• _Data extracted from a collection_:
****
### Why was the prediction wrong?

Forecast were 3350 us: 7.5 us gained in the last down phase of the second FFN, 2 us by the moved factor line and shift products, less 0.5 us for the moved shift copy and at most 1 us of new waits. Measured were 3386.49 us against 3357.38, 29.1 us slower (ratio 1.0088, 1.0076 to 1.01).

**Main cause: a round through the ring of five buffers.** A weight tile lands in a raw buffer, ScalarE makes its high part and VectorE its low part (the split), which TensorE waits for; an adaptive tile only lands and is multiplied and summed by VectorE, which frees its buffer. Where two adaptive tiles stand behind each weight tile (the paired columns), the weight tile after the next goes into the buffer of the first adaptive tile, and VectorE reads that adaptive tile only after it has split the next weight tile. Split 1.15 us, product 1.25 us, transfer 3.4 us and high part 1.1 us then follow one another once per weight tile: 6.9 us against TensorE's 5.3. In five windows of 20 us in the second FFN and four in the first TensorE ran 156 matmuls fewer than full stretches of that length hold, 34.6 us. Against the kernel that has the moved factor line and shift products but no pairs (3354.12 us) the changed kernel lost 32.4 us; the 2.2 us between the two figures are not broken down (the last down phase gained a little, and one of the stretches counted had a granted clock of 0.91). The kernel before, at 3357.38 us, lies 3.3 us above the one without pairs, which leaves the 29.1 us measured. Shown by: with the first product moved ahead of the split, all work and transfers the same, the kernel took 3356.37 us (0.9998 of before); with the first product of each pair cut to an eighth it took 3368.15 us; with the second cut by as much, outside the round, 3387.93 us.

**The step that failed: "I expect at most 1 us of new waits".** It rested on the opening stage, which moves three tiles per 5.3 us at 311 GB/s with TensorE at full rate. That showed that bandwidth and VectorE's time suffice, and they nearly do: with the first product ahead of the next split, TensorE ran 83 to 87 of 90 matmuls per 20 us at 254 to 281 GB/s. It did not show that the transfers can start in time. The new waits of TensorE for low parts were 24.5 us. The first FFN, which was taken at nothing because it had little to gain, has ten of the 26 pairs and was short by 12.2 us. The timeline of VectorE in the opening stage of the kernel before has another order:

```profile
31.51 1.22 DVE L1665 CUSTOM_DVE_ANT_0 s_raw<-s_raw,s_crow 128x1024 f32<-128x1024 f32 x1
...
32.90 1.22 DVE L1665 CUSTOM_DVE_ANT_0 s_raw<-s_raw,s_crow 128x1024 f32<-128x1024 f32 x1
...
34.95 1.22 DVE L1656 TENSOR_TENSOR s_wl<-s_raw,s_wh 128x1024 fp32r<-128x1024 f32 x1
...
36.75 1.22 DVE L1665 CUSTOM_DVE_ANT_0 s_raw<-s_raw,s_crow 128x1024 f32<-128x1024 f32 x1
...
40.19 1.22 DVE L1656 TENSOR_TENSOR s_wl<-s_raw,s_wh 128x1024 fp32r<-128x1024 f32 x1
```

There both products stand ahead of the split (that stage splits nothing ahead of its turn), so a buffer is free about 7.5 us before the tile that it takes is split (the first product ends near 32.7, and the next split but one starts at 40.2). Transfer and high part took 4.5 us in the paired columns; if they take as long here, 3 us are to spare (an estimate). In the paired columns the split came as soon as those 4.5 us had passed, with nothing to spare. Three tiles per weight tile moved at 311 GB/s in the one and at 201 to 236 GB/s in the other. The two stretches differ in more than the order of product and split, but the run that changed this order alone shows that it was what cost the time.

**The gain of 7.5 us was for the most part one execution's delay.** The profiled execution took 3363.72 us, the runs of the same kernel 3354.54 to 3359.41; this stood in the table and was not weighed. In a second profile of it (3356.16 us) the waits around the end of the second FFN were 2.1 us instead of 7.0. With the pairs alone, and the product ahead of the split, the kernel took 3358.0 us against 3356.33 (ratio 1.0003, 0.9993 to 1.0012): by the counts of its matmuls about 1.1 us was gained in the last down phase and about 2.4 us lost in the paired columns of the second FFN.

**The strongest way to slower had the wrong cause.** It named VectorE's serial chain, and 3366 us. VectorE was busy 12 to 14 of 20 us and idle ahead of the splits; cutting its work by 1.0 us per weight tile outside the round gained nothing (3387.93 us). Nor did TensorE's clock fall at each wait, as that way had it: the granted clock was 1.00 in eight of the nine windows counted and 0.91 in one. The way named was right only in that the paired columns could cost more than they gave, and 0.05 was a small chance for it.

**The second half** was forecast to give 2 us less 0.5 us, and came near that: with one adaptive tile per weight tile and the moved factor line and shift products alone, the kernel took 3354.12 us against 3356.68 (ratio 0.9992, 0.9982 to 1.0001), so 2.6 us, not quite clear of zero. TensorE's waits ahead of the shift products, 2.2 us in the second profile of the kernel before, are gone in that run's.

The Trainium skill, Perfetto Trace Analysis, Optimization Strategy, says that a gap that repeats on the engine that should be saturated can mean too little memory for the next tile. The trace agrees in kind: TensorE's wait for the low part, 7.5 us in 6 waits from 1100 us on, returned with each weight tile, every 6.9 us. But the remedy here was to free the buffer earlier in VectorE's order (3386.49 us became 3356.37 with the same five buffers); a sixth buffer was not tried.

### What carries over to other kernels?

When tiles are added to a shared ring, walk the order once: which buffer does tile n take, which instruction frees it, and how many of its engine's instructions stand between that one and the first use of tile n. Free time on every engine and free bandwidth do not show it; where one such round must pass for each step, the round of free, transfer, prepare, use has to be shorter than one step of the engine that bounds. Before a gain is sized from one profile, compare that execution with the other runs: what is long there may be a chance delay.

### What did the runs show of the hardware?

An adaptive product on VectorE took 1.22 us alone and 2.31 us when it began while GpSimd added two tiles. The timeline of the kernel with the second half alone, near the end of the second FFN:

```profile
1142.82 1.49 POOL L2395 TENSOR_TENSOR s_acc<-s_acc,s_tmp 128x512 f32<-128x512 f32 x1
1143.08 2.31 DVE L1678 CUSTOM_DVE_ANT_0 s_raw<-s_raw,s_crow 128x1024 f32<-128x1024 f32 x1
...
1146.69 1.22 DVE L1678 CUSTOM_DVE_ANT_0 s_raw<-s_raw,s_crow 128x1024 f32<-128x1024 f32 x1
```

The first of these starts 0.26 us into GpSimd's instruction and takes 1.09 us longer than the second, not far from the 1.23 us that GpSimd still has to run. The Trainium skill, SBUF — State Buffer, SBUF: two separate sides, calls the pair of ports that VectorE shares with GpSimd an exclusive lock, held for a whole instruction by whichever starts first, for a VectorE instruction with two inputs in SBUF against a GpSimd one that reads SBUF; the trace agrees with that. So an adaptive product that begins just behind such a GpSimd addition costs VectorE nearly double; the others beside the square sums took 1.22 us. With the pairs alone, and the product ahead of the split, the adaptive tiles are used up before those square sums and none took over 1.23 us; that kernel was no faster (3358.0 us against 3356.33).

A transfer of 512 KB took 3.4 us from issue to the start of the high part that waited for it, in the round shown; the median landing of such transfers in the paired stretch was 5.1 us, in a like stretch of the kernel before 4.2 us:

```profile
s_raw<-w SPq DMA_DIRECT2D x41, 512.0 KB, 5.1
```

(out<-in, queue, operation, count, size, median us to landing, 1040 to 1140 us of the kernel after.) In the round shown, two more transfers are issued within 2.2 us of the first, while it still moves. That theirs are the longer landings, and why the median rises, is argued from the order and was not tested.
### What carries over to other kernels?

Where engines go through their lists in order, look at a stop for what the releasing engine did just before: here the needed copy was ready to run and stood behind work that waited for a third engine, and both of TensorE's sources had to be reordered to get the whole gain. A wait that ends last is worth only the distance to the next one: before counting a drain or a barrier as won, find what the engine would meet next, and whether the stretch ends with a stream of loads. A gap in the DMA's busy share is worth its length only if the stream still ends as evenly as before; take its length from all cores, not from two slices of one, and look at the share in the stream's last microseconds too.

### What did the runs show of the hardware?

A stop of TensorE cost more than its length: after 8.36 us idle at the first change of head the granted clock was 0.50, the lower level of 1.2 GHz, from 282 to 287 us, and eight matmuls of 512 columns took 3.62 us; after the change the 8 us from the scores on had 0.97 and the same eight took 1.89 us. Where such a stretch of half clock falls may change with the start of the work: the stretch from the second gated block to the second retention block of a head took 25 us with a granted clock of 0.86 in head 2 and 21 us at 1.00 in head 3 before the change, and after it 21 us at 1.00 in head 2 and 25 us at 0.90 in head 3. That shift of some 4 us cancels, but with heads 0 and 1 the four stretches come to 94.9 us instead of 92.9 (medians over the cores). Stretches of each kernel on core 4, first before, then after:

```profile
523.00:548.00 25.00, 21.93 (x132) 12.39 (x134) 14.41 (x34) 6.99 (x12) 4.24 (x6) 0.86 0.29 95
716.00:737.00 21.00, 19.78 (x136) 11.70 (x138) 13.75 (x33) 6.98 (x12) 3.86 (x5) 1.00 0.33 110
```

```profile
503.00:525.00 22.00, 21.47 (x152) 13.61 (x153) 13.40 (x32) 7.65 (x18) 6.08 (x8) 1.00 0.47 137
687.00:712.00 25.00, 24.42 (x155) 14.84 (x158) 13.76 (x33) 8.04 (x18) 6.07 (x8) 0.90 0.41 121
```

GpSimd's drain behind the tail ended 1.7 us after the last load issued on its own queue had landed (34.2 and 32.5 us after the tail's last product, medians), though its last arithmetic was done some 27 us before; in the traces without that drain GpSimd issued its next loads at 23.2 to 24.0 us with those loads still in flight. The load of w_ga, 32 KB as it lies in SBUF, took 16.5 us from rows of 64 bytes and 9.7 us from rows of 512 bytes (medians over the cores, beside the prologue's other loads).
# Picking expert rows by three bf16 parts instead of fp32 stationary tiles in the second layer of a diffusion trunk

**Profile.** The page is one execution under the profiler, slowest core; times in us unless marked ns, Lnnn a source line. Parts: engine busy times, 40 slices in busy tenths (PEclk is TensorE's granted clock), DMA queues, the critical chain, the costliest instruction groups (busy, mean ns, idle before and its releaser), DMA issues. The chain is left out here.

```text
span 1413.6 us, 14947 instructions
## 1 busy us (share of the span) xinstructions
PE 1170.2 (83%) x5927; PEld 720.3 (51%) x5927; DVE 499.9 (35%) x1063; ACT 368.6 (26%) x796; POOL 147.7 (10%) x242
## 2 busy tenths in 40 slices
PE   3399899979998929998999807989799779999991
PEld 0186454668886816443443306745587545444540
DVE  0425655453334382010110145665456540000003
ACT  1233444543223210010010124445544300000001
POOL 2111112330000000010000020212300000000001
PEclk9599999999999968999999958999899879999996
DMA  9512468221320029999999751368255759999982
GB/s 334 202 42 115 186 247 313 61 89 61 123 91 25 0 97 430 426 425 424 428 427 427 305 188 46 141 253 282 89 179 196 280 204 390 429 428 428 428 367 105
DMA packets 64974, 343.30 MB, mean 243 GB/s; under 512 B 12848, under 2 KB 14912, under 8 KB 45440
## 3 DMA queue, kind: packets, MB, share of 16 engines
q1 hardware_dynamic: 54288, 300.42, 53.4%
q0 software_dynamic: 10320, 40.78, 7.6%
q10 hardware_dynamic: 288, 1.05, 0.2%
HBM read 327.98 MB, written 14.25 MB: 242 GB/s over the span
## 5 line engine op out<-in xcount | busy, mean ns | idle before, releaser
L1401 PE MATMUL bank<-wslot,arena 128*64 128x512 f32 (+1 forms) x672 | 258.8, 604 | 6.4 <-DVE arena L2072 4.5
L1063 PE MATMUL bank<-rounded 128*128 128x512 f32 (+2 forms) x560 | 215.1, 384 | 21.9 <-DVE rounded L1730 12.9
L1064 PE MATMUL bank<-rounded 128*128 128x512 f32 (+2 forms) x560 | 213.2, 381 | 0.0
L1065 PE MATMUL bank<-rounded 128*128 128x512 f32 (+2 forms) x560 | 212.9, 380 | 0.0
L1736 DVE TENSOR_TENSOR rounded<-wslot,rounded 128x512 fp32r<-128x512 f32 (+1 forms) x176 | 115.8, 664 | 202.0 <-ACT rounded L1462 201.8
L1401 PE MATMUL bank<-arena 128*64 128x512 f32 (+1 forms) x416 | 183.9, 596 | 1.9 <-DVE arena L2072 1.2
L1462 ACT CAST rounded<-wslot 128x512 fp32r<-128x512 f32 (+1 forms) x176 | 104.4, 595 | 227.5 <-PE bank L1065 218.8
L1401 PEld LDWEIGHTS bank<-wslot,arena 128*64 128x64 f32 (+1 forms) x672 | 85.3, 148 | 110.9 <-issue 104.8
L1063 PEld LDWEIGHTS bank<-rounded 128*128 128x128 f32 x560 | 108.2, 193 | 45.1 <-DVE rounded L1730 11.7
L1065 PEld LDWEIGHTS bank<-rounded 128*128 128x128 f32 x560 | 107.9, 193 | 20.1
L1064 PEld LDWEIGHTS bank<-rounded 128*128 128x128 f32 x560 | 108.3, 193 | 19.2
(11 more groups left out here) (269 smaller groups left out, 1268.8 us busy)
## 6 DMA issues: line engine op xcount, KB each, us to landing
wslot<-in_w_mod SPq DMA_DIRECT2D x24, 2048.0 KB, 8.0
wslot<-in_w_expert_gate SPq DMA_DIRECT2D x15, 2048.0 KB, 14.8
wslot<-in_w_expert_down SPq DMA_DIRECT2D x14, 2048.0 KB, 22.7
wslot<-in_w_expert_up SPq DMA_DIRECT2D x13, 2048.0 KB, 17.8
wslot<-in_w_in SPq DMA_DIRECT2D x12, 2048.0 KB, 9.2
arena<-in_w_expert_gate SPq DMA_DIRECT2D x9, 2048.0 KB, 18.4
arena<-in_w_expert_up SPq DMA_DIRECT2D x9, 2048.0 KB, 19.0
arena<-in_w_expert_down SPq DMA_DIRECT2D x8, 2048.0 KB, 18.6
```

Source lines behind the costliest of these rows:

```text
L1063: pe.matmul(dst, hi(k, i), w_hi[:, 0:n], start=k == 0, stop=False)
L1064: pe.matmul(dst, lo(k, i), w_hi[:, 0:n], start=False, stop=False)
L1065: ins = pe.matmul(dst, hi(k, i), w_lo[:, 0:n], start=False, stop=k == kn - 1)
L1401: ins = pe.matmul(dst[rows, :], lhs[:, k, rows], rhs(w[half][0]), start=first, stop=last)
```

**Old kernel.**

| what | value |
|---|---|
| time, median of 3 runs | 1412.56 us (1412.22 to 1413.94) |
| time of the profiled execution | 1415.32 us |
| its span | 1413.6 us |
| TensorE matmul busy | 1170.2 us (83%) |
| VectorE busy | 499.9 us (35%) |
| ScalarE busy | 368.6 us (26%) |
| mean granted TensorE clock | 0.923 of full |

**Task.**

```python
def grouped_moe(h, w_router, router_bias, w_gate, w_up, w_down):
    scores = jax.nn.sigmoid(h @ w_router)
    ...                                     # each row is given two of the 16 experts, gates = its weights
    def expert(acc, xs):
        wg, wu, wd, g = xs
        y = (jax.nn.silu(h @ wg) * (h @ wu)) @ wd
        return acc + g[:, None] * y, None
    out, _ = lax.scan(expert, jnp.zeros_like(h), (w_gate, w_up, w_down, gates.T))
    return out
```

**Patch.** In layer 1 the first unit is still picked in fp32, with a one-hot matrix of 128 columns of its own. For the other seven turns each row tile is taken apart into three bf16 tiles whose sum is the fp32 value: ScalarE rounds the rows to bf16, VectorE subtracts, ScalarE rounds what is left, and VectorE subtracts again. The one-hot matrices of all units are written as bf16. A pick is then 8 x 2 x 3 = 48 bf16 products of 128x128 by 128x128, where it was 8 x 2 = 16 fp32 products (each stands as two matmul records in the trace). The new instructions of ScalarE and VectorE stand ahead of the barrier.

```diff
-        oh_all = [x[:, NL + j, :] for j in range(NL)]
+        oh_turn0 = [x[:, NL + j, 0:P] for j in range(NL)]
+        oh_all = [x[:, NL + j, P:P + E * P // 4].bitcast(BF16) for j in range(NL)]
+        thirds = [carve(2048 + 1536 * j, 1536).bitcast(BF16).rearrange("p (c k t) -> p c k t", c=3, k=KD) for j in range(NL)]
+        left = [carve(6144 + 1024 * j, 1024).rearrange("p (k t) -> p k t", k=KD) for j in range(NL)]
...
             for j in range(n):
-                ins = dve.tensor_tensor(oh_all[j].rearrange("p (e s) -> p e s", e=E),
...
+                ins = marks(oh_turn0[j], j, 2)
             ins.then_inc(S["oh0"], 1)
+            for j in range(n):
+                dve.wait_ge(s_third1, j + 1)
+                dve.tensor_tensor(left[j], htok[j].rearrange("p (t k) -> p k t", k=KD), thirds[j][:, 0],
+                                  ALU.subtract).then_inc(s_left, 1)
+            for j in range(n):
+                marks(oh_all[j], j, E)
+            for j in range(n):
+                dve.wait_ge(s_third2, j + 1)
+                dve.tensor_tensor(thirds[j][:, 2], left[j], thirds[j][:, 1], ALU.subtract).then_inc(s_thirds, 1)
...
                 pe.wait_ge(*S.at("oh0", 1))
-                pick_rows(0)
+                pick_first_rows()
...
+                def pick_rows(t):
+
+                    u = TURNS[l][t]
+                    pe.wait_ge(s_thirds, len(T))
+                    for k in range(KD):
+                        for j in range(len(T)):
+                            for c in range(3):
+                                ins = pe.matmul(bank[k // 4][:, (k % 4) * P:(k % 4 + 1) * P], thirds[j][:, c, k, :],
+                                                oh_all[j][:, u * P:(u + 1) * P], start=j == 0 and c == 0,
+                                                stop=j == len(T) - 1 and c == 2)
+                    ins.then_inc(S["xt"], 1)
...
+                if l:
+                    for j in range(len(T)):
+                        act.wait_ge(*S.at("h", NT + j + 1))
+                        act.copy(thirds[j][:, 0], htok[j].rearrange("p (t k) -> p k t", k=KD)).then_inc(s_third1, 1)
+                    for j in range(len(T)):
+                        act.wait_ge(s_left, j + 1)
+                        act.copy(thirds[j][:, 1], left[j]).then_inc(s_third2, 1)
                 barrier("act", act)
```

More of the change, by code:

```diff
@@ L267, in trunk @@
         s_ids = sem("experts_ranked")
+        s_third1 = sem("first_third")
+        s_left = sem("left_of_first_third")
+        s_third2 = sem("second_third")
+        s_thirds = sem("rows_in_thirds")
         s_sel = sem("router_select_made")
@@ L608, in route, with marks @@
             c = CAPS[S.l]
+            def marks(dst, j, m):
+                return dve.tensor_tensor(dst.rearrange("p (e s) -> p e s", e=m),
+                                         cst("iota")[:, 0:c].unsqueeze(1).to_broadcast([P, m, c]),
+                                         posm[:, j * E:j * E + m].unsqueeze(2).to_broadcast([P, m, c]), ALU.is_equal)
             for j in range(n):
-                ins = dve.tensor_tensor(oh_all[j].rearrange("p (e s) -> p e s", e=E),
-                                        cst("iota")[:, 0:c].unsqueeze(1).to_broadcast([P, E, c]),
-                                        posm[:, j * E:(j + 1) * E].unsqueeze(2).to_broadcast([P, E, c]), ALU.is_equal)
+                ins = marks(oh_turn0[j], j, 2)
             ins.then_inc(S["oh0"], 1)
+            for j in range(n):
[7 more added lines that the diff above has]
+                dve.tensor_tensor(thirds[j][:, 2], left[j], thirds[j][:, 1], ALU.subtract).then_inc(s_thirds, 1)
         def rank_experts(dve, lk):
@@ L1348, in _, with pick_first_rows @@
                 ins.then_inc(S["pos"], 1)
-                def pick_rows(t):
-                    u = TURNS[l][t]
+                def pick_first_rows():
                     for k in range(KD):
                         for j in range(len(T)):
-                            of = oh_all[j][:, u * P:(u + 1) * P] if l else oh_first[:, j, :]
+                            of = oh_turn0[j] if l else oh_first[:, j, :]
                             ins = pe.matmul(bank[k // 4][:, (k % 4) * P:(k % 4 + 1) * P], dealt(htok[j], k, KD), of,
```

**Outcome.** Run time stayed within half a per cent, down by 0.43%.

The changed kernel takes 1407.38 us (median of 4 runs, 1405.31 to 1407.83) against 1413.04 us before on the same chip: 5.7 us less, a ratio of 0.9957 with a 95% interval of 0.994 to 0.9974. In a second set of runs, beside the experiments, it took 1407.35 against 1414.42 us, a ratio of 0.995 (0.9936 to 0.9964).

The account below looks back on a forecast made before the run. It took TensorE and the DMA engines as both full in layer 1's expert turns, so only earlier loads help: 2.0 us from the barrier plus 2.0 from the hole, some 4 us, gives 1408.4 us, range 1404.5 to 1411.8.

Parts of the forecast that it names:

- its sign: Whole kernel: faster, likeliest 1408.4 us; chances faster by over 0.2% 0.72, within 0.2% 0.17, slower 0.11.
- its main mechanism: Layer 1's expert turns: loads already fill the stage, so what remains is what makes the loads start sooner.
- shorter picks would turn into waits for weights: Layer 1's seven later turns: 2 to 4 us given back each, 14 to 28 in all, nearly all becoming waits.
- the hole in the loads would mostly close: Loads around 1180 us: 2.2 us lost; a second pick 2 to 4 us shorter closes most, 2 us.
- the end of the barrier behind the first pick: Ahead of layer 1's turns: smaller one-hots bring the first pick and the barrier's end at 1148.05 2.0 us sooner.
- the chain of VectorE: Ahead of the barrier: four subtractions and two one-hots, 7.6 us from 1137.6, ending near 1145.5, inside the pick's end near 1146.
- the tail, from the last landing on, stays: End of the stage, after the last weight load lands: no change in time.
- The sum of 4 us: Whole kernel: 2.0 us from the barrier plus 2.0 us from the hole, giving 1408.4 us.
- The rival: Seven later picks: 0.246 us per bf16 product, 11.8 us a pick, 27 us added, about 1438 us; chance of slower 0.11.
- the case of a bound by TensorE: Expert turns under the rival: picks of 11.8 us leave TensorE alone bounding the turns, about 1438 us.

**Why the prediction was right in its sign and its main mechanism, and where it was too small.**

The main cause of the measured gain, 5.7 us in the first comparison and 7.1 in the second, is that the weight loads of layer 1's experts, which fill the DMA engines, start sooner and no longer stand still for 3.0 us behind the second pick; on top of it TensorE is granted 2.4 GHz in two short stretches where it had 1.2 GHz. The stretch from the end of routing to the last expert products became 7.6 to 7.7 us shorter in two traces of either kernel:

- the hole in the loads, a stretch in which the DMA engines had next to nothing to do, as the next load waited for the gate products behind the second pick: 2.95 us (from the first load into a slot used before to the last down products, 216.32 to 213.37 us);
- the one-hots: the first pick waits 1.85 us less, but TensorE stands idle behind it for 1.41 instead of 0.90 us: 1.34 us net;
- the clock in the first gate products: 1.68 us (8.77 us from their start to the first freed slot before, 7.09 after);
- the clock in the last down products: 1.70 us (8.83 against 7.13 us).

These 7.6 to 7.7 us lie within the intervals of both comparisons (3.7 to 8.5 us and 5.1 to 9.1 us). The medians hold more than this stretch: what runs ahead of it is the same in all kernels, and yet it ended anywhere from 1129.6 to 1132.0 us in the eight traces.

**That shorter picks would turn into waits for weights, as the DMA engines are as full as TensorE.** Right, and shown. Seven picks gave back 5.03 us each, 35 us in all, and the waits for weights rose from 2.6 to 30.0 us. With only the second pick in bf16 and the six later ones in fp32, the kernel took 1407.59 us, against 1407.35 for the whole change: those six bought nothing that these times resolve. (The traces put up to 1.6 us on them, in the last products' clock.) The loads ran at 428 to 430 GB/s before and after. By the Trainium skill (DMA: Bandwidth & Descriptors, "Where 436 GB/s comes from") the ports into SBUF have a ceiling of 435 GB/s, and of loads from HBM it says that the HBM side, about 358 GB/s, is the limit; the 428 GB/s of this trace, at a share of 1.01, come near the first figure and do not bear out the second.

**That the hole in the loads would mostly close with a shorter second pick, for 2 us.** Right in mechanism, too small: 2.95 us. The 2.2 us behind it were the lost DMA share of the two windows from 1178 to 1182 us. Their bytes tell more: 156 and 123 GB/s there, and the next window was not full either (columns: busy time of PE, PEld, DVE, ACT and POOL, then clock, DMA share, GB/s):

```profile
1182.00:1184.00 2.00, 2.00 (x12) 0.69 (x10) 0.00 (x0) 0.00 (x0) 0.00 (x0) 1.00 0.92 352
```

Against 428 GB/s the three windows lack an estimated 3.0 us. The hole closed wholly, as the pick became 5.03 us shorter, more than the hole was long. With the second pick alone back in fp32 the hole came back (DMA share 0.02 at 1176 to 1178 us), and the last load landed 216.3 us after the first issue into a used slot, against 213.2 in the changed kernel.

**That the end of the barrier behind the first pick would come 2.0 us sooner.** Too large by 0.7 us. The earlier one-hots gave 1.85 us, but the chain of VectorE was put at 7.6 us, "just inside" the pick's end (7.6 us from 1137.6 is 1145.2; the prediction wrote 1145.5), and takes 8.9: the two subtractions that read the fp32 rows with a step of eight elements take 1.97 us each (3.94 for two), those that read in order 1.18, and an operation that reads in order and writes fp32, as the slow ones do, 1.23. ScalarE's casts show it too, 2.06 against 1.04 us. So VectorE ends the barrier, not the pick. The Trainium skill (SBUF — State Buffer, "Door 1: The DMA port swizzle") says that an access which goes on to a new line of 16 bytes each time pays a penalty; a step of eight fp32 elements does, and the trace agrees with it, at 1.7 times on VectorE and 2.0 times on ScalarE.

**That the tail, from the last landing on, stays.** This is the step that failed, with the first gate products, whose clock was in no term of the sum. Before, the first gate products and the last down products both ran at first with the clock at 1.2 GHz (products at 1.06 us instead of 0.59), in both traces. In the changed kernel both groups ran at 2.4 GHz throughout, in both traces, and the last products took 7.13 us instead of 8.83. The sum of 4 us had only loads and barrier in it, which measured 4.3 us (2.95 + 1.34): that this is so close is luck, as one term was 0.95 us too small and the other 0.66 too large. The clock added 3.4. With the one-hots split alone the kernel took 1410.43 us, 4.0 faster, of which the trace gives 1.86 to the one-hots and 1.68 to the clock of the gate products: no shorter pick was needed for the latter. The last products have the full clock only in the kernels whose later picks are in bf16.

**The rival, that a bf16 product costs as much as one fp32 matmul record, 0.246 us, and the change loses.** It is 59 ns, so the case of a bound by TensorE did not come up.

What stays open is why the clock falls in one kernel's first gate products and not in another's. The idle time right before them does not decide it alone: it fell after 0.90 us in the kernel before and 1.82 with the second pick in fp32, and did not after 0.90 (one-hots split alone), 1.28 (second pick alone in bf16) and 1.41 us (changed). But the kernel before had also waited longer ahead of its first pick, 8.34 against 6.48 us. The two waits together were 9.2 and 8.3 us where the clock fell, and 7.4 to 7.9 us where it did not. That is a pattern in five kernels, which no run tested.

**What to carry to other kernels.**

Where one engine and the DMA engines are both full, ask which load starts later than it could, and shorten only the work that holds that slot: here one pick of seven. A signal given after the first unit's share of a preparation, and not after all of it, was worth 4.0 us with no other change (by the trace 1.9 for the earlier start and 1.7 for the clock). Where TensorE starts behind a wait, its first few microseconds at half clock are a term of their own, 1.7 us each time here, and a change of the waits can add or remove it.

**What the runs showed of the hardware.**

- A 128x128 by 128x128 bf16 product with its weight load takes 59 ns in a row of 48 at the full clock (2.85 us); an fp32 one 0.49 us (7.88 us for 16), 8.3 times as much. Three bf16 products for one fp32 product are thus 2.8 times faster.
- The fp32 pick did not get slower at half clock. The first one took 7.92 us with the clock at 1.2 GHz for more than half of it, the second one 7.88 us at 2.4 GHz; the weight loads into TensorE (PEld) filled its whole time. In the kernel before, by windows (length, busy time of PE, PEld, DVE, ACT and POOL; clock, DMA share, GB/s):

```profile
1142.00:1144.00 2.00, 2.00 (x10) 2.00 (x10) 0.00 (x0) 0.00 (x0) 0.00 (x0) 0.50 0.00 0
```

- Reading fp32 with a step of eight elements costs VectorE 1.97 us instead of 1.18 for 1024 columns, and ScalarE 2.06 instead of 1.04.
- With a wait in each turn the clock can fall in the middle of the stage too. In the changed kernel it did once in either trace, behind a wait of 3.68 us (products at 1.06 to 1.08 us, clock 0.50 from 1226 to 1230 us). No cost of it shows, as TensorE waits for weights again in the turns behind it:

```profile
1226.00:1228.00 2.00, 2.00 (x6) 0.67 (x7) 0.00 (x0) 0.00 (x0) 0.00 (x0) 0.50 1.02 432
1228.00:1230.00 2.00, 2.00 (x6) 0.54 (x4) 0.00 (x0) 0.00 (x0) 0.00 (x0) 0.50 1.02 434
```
****
Among the lines above, count those containing the word "span" and give nothing but the result.

4